Items from a dataset

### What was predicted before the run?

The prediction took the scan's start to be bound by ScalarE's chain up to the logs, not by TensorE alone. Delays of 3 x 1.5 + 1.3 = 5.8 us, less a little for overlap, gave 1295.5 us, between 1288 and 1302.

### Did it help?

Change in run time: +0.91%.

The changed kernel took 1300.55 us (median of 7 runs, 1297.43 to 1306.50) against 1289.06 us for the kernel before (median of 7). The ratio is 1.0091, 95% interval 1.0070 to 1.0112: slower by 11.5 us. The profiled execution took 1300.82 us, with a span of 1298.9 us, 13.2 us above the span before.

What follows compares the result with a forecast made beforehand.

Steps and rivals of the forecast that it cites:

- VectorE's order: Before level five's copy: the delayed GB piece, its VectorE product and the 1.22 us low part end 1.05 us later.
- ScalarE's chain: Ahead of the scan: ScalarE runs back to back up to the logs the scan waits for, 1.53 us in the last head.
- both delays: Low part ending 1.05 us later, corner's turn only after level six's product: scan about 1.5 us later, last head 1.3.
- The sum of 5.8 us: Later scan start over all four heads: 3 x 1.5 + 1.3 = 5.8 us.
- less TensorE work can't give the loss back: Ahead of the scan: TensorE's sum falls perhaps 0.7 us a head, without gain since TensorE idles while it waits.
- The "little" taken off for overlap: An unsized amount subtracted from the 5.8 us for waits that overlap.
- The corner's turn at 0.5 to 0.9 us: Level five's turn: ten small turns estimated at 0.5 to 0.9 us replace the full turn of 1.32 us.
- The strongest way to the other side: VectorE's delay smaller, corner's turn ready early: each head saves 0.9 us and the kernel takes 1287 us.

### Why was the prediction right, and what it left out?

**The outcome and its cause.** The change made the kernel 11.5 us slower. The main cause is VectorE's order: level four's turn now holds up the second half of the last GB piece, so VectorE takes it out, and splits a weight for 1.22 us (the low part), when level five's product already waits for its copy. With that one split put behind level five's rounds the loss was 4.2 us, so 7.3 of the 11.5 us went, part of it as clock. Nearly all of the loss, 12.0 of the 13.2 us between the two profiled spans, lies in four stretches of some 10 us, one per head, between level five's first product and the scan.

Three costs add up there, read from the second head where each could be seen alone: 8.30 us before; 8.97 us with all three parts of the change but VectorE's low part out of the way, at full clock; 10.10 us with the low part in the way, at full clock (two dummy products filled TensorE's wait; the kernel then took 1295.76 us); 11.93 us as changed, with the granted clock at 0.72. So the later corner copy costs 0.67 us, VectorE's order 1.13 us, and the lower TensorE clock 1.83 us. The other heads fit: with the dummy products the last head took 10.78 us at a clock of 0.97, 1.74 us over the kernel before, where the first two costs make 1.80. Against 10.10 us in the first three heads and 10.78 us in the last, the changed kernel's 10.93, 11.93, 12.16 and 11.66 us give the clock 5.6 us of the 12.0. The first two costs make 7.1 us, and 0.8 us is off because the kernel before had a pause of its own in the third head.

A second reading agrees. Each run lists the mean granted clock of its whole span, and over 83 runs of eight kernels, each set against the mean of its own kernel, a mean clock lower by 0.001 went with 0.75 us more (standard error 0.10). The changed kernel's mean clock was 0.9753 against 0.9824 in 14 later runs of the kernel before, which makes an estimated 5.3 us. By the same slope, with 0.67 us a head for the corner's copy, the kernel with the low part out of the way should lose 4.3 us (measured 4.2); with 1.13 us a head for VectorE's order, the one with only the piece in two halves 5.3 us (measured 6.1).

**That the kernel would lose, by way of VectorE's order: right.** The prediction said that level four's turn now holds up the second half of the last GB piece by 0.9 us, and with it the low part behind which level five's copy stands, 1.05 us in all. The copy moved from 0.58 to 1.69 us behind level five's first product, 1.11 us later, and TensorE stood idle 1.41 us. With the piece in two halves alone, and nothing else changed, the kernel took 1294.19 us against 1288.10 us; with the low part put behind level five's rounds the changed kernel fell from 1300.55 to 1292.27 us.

* * *

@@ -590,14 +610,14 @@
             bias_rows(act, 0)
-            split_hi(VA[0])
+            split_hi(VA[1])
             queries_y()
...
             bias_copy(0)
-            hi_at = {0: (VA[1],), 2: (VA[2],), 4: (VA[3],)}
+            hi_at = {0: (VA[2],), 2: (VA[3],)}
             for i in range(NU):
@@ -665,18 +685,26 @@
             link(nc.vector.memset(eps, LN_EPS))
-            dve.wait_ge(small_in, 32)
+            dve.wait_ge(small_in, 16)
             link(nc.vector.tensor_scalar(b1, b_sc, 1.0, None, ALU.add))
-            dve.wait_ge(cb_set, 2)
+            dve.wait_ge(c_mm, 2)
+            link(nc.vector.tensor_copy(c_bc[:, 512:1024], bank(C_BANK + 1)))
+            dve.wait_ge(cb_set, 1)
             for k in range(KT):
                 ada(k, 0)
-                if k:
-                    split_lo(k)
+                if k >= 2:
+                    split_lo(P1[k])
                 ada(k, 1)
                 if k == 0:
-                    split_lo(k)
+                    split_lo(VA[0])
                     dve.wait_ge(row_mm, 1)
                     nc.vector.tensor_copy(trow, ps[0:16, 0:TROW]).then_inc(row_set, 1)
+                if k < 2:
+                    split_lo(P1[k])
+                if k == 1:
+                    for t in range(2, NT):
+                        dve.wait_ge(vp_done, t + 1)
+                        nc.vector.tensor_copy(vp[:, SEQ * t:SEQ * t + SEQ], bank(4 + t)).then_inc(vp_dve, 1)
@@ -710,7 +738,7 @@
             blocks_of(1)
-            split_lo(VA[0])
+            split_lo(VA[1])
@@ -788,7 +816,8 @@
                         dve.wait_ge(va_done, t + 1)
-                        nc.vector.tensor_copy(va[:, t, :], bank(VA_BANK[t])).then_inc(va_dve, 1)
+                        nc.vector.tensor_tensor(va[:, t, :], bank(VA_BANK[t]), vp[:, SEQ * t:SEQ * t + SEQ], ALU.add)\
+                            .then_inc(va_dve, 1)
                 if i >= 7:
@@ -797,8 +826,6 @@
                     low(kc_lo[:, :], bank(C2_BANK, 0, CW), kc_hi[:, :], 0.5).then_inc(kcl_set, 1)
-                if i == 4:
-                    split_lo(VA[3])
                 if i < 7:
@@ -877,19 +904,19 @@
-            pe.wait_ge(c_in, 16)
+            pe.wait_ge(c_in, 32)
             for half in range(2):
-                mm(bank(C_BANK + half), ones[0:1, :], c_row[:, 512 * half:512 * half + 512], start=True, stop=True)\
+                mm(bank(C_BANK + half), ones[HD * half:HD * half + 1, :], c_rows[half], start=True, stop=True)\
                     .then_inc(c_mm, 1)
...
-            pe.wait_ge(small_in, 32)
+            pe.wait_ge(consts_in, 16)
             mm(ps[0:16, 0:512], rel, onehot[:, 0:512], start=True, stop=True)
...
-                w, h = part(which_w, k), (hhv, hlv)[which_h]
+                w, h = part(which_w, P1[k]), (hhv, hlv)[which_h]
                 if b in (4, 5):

■ Task to carry out: Go through the entries and return each line where the word "profiled" appears.

■ Answer box:
The changed kernel took 1300.55 us (median of 7 runs, 1297.43 to 1306.50) against 1289.06 us for the kernel before (median of 7). The ratio is 1.0091, 95% interval 1.0070 to 1.0112: slower by 11.5 us. The profiled execution took 1300.82 us, with a span of 1298.9 us, 13.2 us above the span before.
**The outcome and its cause.** The change made the kernel 11.5 us slower. The main cause is VectorE's order: level four's turn now holds up the second half of the last GB piece, so VectorE takes it out, and splits a weight for 1.22 us (the low part), when level five's product already waits for its copy. With that one split put behind level five's rounds the loss was 4.2 us, so 7.3 of the 11.5 us went, part of it as clock. Nearly all of the loss, 12.0 of the 13.2 us between the two profiled spans, lies in four stretches of some 10 us, one per head, between level five's first product and the scan.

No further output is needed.